_Exercise instructions_
The lines to copy from the data below are those that hold the string "issues".

_Information shown_

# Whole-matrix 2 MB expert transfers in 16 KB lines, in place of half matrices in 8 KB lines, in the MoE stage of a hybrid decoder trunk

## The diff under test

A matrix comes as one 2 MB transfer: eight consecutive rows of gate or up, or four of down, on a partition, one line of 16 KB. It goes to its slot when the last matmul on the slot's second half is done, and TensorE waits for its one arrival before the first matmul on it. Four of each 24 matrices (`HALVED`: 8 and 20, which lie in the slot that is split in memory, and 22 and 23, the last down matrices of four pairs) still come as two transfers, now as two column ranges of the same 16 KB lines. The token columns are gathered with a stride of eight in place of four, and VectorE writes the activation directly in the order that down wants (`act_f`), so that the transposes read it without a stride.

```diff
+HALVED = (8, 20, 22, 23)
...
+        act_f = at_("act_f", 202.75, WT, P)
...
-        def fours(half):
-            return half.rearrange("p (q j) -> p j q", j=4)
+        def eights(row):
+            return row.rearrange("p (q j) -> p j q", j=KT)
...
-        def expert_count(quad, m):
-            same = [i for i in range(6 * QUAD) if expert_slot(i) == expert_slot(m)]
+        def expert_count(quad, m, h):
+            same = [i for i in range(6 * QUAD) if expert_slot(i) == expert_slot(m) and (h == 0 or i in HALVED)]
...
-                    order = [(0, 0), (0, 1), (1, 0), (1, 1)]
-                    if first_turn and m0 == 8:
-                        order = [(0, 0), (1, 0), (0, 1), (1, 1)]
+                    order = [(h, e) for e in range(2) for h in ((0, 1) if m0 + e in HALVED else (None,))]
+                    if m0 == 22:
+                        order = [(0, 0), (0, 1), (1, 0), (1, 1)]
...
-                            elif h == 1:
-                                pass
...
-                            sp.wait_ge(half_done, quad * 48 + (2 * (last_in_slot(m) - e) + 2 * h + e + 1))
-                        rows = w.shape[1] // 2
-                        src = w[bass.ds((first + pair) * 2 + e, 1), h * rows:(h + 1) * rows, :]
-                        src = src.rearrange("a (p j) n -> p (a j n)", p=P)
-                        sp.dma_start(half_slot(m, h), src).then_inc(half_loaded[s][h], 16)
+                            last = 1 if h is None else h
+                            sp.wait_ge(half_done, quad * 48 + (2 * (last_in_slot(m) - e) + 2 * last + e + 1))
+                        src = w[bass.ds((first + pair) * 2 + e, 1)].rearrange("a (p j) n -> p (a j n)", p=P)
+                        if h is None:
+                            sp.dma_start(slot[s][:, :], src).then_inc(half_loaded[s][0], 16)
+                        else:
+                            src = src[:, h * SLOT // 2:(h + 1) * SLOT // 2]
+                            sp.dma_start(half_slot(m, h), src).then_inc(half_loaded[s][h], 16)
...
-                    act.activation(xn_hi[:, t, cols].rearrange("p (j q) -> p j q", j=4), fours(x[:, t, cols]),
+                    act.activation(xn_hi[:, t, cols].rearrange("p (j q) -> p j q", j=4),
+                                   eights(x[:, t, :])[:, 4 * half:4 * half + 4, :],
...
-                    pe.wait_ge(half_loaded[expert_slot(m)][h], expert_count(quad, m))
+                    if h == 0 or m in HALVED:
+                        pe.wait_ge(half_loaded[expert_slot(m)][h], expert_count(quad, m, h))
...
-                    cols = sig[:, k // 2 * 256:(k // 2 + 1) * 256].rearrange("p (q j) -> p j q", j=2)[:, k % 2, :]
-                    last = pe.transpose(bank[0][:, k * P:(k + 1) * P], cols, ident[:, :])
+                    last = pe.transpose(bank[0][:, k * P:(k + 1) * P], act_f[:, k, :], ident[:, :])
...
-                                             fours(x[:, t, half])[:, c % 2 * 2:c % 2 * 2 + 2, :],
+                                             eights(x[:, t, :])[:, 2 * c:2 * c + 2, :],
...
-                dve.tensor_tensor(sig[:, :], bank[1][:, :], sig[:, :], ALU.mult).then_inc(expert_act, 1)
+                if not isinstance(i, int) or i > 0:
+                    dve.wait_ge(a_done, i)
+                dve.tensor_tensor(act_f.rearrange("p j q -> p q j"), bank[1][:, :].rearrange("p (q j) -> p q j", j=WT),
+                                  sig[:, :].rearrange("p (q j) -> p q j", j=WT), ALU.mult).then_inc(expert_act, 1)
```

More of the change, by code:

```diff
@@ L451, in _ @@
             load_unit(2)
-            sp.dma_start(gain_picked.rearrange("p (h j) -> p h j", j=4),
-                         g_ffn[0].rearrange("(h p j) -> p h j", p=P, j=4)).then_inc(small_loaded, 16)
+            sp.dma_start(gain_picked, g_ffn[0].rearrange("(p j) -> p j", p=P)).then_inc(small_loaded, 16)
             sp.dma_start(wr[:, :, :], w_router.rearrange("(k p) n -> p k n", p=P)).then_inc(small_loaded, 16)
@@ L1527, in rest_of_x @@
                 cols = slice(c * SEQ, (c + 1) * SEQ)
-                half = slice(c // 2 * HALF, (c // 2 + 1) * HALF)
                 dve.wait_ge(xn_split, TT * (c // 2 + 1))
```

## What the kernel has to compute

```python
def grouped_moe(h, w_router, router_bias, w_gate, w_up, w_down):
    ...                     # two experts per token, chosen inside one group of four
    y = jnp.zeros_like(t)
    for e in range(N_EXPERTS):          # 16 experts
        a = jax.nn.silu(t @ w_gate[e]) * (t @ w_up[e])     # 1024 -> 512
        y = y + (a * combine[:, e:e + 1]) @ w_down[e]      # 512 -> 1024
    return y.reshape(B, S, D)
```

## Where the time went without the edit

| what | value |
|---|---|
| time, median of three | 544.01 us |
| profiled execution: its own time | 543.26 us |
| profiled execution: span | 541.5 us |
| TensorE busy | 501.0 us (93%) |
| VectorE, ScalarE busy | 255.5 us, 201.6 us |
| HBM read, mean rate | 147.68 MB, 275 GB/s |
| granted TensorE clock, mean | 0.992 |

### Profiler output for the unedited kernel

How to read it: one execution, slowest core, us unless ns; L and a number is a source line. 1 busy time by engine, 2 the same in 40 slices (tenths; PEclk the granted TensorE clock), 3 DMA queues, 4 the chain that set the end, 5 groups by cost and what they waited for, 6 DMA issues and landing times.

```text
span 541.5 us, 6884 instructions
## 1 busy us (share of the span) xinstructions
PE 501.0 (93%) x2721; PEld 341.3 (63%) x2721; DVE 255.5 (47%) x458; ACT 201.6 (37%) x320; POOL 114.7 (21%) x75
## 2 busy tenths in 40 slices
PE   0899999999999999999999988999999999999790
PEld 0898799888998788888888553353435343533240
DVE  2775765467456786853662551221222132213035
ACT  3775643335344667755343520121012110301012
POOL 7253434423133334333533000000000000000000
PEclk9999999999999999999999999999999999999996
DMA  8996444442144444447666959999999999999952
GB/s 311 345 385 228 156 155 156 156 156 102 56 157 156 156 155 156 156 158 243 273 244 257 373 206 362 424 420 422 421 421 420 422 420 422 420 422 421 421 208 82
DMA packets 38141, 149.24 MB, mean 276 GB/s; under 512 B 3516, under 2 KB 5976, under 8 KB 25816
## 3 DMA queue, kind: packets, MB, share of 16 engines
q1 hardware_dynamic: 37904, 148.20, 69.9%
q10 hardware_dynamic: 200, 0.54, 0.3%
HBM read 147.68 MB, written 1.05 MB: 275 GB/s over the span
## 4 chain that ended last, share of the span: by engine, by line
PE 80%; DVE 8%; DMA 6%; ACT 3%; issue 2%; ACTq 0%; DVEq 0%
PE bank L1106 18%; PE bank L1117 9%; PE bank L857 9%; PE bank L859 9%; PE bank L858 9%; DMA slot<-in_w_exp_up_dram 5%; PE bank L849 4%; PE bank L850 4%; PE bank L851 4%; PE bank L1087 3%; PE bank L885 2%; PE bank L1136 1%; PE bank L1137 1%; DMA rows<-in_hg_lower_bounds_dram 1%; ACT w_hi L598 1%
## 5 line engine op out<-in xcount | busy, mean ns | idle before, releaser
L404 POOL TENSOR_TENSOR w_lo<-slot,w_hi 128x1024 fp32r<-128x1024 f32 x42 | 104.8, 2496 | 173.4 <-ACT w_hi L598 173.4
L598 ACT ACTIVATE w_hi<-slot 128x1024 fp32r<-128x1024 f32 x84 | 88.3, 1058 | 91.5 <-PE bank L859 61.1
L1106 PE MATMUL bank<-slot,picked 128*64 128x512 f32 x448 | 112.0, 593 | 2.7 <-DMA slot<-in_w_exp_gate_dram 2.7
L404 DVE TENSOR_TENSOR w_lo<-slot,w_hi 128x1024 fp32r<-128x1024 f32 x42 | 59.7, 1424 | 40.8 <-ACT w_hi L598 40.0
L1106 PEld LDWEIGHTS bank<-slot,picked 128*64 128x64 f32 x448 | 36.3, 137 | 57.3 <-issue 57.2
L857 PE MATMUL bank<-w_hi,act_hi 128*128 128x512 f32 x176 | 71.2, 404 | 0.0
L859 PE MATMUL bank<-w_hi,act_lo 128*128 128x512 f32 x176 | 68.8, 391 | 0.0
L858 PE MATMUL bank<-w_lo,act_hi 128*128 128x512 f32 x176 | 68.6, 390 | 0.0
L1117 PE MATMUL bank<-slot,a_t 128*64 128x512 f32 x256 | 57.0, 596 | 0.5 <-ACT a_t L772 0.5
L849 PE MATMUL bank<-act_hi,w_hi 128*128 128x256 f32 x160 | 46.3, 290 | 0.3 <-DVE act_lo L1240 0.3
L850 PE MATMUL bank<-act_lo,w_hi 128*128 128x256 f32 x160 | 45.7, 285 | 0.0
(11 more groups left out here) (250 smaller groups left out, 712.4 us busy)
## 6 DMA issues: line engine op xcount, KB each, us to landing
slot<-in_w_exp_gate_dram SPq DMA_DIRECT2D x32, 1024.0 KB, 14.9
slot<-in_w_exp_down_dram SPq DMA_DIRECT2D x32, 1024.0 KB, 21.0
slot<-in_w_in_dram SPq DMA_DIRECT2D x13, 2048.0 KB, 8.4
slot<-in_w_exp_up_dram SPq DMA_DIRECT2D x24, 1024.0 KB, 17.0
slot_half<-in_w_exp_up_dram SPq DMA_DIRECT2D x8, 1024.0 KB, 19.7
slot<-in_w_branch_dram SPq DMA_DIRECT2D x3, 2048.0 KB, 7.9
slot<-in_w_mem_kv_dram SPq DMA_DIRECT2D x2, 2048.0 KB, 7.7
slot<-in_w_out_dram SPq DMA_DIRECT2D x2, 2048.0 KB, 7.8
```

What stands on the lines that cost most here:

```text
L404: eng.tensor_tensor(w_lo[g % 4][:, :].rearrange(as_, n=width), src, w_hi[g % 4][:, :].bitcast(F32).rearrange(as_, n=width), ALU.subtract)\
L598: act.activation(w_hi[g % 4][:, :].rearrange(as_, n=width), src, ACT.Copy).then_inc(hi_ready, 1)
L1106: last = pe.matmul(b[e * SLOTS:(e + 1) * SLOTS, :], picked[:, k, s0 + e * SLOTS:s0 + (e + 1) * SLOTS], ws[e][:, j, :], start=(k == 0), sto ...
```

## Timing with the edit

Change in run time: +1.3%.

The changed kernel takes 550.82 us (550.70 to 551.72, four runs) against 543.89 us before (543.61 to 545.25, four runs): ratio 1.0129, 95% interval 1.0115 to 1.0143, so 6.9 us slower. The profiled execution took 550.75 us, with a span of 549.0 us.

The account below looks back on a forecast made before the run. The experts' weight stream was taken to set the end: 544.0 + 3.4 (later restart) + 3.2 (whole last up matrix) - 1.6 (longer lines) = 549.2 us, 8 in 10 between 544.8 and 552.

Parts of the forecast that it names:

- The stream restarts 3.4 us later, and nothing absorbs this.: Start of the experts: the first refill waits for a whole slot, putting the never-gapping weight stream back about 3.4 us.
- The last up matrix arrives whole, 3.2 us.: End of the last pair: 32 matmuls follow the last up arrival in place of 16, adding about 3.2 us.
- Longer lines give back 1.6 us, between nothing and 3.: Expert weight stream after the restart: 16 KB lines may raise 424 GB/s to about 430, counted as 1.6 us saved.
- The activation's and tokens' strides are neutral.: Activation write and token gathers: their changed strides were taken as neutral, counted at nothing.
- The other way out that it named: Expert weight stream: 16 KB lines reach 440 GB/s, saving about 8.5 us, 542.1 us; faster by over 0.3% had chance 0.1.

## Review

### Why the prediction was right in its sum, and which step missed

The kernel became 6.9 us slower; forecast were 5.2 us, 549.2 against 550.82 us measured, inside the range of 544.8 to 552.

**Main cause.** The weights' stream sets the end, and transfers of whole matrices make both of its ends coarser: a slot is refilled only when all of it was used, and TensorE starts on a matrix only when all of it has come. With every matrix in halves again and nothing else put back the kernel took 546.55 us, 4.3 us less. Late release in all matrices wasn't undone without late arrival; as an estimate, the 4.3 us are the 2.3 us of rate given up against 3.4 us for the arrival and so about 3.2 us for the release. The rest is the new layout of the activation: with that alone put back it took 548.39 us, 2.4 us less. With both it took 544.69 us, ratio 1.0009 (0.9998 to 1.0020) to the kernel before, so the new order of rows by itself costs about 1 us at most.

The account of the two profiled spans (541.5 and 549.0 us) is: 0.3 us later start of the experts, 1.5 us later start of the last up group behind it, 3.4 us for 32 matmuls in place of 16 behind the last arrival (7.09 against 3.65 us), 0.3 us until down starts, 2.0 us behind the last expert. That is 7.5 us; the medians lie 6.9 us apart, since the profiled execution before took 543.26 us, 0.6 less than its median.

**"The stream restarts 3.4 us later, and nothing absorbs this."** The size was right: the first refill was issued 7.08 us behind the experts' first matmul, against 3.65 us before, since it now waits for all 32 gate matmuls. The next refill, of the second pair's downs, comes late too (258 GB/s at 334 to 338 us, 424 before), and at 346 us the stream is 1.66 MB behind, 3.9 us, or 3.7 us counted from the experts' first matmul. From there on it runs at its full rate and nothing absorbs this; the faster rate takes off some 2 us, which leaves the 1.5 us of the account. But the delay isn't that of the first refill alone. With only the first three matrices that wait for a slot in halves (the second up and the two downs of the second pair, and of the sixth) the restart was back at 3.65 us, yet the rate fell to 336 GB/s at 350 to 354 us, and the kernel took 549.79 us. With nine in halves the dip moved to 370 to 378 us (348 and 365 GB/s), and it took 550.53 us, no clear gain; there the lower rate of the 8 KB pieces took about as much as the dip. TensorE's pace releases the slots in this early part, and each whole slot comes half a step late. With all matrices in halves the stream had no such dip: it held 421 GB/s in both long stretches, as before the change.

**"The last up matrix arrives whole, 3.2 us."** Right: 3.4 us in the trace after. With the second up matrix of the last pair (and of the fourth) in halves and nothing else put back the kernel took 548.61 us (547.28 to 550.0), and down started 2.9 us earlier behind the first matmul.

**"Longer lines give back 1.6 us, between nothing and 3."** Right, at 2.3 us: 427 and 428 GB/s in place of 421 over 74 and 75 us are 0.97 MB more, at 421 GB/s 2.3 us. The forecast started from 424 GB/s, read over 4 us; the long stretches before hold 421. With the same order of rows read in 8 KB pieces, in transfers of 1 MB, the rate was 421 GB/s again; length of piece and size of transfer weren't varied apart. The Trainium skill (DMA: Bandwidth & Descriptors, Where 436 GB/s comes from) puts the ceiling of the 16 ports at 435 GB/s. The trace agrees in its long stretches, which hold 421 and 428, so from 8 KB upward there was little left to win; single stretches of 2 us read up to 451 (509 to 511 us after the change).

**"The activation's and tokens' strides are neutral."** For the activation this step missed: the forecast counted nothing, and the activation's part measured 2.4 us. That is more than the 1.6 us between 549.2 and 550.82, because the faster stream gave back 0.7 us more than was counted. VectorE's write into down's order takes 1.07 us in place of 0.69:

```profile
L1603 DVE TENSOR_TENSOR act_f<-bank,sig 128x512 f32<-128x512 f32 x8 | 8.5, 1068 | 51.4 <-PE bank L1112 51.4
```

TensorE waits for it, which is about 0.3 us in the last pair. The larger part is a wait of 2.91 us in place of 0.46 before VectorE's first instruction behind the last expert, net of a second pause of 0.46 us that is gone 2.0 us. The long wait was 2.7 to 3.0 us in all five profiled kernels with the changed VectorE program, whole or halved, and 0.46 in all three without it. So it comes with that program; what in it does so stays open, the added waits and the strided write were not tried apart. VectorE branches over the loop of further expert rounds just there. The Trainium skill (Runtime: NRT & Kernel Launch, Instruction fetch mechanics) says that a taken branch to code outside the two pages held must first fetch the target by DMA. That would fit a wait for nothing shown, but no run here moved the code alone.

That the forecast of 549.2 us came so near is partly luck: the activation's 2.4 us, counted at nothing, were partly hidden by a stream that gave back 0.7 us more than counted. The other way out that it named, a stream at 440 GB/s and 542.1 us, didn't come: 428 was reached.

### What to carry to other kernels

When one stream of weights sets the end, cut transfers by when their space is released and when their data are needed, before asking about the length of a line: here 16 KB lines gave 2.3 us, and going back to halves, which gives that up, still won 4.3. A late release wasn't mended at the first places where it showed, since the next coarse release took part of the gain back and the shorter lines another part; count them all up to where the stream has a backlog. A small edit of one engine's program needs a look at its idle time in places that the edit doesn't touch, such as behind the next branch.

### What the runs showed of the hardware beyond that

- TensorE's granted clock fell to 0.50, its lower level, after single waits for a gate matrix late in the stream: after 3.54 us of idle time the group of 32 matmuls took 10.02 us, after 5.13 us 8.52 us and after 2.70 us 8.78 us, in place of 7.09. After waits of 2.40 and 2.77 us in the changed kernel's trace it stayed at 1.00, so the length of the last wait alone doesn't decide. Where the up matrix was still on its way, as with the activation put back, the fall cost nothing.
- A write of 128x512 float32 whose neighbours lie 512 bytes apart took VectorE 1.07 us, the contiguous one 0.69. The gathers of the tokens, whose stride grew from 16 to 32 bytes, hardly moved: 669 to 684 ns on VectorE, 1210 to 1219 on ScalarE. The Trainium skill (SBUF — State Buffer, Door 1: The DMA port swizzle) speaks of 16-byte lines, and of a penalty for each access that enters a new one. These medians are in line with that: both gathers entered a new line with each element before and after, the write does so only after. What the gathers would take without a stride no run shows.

_Answer to the problem_
How to read it: one execution, slowest core, us unless ns; L and a number is a source line. 1 busy time by engine, 2 the same in 40 slices (tenths; PEclk the granted TensorE clock), 3 DMA queues, 4 the chain that set the end, 5 groups by cost and what they waited for, 6 DMA issues and landing times.
## 6 DMA issues: line engine op xcount, KB each, us to landing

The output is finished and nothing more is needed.